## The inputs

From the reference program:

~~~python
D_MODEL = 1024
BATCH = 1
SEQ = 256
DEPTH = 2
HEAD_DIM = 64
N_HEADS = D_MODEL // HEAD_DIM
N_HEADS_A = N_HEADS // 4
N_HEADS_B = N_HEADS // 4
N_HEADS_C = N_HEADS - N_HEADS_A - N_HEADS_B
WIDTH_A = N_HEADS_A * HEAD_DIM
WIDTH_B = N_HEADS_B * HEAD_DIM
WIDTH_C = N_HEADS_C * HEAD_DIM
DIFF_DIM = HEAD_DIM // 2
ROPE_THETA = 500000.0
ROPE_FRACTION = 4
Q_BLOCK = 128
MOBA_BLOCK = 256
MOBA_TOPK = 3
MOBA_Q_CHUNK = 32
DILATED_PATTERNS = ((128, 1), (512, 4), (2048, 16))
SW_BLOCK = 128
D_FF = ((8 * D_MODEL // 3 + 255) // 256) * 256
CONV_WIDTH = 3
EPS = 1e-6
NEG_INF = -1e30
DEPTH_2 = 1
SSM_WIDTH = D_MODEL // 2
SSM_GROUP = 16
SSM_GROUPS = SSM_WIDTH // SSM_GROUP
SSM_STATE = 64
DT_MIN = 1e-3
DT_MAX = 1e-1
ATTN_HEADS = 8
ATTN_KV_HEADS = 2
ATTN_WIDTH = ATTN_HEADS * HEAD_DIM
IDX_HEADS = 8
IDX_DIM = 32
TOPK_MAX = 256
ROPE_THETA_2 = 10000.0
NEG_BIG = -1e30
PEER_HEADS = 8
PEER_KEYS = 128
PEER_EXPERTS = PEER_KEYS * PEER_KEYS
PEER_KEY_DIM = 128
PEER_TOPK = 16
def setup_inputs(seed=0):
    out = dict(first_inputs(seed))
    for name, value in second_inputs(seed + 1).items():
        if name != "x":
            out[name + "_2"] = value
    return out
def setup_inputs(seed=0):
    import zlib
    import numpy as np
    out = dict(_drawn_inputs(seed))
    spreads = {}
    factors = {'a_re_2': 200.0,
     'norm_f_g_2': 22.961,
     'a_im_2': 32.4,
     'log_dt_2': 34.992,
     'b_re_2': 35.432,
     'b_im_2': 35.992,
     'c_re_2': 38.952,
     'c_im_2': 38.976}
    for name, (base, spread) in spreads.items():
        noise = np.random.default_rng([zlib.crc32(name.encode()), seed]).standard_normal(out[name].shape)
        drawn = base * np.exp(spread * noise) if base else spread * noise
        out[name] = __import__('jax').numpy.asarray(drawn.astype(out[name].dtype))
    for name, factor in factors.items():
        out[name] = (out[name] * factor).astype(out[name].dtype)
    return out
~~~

> _Task description_: Search the lines above for the string "noise" and copy each line that has it.

> _Response to this exercise_:
        noise = np.random.default_rng([zlib.crc32(name.encode()), seed]).standard_normal(out[name].shape)
        drawn = base * np.exp(spread * noise) if base else spread * noise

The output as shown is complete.